(Source records)
────────────────────
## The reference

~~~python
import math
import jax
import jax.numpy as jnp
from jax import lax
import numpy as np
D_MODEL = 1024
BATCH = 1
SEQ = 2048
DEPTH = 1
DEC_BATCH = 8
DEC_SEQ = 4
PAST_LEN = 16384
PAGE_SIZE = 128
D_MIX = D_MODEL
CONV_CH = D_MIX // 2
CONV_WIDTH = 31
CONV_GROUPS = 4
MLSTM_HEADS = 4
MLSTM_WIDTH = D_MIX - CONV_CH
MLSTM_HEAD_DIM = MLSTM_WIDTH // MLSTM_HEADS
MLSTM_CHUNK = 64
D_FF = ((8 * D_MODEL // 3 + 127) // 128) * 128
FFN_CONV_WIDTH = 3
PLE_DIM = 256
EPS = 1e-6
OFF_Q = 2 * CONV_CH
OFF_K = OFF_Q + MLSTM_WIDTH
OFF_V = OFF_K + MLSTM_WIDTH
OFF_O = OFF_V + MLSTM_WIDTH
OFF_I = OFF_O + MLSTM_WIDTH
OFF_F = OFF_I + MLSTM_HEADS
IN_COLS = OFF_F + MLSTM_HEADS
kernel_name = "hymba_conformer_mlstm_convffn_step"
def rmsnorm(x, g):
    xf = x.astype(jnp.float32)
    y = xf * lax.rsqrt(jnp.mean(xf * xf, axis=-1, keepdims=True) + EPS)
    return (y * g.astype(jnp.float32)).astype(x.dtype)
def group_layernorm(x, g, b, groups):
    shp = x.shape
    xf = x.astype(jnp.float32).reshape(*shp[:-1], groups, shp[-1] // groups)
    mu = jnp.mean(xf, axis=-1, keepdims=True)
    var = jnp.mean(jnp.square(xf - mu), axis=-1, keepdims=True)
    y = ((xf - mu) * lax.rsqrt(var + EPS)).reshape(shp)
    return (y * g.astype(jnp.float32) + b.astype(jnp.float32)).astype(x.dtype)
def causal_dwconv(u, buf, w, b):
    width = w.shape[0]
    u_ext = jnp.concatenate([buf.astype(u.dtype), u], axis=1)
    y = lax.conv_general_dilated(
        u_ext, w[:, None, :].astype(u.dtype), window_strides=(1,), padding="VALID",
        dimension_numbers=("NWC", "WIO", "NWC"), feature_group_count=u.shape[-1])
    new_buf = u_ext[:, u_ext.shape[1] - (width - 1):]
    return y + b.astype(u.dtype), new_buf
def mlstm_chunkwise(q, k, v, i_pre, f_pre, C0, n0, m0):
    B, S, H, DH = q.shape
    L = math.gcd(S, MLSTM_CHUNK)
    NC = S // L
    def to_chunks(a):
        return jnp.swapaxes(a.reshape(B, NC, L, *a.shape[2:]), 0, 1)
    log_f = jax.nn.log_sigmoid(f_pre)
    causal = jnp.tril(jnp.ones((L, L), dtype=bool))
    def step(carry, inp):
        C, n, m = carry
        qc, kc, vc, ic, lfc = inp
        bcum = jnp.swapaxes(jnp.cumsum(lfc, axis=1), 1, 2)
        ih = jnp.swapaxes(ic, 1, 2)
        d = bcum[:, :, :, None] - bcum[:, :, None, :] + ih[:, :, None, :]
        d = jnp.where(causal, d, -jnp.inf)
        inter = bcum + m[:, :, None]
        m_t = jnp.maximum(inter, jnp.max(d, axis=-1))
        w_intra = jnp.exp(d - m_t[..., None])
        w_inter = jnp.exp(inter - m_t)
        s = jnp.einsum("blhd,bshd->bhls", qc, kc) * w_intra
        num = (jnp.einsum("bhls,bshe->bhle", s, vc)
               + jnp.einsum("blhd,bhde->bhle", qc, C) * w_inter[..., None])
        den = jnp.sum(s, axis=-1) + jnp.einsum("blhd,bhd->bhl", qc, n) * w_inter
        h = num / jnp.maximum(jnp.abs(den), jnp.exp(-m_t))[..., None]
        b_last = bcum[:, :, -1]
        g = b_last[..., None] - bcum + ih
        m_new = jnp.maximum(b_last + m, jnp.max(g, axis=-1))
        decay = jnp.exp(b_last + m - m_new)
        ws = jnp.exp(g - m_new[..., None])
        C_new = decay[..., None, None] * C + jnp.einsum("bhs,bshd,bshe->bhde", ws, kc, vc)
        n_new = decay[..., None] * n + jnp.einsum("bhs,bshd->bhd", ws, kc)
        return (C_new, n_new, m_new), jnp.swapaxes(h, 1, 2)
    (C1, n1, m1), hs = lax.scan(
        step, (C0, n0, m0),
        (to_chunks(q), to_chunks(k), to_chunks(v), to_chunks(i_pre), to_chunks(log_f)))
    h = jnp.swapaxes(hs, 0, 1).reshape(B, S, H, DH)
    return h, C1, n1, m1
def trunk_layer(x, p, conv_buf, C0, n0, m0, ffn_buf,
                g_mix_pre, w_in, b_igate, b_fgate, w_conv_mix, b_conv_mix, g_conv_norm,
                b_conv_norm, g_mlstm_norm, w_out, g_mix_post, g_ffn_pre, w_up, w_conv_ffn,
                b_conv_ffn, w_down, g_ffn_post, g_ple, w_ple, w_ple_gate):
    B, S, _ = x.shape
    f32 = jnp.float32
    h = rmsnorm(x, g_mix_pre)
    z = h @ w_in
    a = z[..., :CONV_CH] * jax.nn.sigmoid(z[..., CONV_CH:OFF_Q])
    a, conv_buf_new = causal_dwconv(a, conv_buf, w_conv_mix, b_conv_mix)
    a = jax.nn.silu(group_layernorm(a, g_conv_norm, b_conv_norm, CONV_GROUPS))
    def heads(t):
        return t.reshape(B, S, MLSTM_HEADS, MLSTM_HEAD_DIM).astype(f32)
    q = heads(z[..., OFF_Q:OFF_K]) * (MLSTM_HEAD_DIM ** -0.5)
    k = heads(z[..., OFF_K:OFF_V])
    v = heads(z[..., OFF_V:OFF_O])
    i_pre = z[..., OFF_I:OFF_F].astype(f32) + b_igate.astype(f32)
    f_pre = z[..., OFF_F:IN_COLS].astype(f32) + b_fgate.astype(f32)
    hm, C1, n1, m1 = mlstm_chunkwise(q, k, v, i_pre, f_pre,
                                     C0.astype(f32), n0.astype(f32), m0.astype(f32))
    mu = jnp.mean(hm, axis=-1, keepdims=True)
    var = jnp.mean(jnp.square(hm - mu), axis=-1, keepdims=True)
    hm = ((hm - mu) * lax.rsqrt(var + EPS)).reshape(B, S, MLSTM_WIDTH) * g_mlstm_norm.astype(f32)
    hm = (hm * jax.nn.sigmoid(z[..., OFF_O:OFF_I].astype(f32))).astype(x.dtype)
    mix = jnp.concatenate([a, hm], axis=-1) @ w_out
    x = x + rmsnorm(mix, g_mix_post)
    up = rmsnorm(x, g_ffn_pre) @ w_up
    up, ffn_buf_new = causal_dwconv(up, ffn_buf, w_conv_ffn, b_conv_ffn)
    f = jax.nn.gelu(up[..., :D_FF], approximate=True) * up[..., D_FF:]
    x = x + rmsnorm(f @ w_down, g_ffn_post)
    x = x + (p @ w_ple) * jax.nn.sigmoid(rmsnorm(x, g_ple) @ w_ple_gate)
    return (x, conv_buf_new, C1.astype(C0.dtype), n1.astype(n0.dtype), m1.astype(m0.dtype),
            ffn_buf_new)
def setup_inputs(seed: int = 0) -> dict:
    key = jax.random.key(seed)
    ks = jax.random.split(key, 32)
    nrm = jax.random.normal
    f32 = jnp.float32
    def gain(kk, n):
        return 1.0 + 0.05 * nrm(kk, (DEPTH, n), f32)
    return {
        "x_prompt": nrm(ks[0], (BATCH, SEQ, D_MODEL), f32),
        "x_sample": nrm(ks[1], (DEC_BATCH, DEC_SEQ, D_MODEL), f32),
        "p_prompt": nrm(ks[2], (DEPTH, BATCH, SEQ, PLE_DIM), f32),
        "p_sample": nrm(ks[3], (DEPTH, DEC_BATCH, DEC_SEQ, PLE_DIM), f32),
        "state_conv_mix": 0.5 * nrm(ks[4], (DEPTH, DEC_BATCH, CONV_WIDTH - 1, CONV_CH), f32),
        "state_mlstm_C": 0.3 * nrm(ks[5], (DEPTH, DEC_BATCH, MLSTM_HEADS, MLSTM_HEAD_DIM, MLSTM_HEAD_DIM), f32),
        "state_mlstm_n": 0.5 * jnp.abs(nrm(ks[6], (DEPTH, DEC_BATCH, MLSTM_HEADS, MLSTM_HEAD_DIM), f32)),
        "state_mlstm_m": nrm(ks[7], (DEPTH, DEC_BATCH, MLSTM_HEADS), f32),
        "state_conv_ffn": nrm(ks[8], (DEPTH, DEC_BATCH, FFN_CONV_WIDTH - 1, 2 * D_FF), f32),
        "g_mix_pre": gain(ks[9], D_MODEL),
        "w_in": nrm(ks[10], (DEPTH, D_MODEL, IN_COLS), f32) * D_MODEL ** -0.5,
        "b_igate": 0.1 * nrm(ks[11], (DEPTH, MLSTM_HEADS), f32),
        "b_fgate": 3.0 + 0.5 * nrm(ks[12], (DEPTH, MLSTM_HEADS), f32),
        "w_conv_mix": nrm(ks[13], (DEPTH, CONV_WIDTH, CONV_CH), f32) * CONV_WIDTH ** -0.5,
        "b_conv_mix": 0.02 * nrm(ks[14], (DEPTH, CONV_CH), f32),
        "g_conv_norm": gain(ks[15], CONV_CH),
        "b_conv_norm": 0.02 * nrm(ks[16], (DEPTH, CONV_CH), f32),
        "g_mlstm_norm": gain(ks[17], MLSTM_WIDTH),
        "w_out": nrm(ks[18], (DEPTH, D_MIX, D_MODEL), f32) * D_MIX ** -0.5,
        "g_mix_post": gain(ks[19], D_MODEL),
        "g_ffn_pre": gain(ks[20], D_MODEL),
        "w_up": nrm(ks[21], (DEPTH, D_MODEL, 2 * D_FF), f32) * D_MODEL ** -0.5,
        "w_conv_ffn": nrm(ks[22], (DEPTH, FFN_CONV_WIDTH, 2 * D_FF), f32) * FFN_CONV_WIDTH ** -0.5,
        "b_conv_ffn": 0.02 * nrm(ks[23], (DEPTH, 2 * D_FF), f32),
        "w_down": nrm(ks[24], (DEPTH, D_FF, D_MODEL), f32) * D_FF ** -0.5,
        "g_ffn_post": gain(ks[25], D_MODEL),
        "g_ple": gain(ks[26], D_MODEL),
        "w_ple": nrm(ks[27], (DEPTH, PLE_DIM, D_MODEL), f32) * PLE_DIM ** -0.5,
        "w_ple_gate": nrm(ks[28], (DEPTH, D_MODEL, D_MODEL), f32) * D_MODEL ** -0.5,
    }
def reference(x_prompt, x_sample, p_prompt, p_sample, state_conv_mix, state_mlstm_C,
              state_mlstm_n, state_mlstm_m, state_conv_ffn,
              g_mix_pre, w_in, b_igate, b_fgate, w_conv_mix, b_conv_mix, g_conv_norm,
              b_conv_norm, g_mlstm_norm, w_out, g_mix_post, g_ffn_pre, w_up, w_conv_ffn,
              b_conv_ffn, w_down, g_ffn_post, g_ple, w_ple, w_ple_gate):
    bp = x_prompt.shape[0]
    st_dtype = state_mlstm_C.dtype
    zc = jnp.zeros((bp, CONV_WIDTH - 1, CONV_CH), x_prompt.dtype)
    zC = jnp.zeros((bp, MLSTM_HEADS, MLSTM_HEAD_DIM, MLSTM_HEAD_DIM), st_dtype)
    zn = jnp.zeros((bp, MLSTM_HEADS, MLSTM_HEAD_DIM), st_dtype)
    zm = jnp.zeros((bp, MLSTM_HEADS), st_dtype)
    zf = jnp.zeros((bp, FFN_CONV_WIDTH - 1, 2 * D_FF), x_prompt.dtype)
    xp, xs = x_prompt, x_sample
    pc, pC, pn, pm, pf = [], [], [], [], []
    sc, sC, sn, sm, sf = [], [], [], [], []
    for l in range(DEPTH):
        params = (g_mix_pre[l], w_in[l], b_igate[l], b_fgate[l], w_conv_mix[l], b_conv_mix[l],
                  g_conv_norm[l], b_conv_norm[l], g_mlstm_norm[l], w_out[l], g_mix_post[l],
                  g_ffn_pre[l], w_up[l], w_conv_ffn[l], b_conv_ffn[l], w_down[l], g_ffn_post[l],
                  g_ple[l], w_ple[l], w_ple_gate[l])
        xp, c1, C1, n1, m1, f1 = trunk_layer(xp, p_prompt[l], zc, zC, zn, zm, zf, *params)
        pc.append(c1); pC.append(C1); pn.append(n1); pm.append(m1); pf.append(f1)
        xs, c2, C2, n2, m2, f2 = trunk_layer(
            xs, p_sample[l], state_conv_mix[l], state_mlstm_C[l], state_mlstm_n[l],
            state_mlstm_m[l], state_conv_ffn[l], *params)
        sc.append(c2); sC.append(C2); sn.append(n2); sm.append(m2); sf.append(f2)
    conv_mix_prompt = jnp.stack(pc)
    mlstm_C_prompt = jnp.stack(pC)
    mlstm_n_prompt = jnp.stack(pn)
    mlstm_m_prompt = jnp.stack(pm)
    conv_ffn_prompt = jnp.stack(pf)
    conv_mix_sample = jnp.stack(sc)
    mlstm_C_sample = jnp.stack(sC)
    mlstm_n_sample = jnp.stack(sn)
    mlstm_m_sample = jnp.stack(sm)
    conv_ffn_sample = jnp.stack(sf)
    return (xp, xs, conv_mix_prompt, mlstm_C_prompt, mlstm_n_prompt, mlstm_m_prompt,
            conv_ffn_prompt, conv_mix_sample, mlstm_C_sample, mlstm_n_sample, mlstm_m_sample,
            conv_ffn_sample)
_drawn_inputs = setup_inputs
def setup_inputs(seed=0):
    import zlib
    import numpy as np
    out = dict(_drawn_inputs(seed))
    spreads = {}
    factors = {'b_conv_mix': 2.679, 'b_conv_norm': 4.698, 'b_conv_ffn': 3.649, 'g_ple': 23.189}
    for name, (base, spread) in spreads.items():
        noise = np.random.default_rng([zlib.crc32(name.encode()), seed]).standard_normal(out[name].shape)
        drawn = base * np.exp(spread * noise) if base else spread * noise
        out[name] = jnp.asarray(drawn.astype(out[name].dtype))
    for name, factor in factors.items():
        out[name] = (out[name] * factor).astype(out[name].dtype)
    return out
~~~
────────────────────
Task to carry out: Your task for the entries above: copy exactly the span starting with the line with "x = x + (p @ w_ple)" and going on through the line with "D_MIX, D_MODEL), f32)", both lines included, and nothing else.

Output for this exercise:
    x = x + (p @ w_ple) * jax.nn.sigmoid(rmsnorm(x, g_ple) @ w_ple_gate)
    return (x, conv_buf_new, C1.astype(C0.dtype), n1.astype(n0.dtype), m1.astype(m0.dtype),
            ffn_buf_new)
def setup_inputs(seed: int = 0) -> dict:
    key = jax.random.key(seed)
    ks = jax.random.split(key, 32)
    nrm = jax.random.normal
    f32 = jnp.float32
    def gain(kk, n):
        return 1.0 + 0.05 * nrm(kk, (DEPTH, n), f32)
    return {
        "x_prompt": nrm(ks[0], (BATCH, SEQ, D_MODEL), f32),
        "x_sample": nrm(ks[1], (DEC_BATCH, DEC_SEQ, D_MODEL), f32),
        "p_prompt": nrm(ks[2], (DEPTH, BATCH, SEQ, PLE_DIM), f32),
        "p_sample": nrm(ks[3], (DEPTH, DEC_BATCH, DEC_SEQ, PLE_DIM), f32),
        "state_conv_mix": 0.5 * nrm(ks[4], (DEPTH, DEC_BATCH, CONV_WIDTH - 1, CONV_CH), f32),
        "state_mlstm_C": 0.3 * nrm(ks[5], (DEPTH, DEC_BATCH, MLSTM_HEADS, MLSTM_HEAD_DIM, MLSTM_HEAD_DIM), f32),
        "state_mlstm_n": 0.5 * jnp.abs(nrm(ks[6], (DEPTH, DEC_BATCH, MLSTM_HEADS, MLSTM_HEAD_DIM), f32)),
        "state_mlstm_m": nrm(ks[7], (DEPTH, DEC_BATCH, MLSTM_HEADS), f32),
        "state_conv_ffn": nrm(ks[8], (DEPTH, DEC_BATCH, FFN_CONV_WIDTH - 1, 2 * D_FF), f32),
        "g_mix_pre": gain(ks[9], D_MODEL),
        "w_in": nrm(ks[10], (DEPTH, D_MODEL, IN_COLS), f32) * D_MODEL ** -0.5,
        "b_igate": 0.1 * nrm(ks[11], (DEPTH, MLSTM_HEADS), f32),
        "b_fgate": 3.0 + 0.5 * nrm(ks[12], (DEPTH, MLSTM_HEADS), f32),
        "w_conv_mix": nrm(ks[13], (DEPTH, CONV_WIDTH, CONV_CH), f32) * CONV_WIDTH ** -0.5,
        "b_conv_mix": 0.02 * nrm(ks[14], (DEPTH, CONV_CH), f32),
        "g_conv_norm": gain(ks[15], CONV_CH),
        "b_conv_norm": 0.02 * nrm(ks[16], (DEPTH, CONV_CH), f32),
        "g_mlstm_norm": gain(ks[17], MLSTM_WIDTH),
        "w_out": nrm(ks[18], (DEPTH, D_MIX, D_MODEL), f32) * D_MIX ** -0.5,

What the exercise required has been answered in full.